» **Records for the exercise**:

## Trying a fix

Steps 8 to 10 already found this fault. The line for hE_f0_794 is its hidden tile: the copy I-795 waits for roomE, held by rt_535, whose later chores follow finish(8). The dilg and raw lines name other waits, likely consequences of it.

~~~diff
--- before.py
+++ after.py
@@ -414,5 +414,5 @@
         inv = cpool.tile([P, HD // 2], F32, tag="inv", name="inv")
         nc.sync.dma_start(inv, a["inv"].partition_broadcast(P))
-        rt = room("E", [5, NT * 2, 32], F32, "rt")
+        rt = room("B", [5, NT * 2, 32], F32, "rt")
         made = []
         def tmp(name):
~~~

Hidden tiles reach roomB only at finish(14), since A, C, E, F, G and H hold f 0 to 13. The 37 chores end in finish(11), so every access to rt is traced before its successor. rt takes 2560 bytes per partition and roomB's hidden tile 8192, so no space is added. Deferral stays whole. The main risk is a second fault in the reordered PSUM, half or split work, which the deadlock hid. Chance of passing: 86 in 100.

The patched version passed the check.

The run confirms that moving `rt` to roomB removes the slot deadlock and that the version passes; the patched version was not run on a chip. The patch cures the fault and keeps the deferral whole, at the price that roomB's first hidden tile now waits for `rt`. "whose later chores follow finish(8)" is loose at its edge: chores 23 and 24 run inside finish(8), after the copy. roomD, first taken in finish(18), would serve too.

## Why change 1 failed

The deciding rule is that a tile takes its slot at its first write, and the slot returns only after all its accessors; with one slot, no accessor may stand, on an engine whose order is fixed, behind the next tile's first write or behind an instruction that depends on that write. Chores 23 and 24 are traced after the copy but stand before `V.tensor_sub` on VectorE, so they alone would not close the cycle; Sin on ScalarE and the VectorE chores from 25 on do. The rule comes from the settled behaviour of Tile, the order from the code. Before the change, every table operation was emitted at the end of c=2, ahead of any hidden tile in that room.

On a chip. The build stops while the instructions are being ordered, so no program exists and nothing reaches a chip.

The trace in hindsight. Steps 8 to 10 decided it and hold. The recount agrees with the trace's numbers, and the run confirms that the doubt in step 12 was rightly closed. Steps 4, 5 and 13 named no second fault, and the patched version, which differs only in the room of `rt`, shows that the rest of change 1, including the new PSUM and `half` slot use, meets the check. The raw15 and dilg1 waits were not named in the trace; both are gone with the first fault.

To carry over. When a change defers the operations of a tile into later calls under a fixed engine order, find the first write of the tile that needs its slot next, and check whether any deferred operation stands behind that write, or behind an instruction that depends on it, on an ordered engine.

» **The problem**:
From the listing above, give the number of lines in which the word "version" occurs, and nothing else.

» **Solution to the exercise**:
3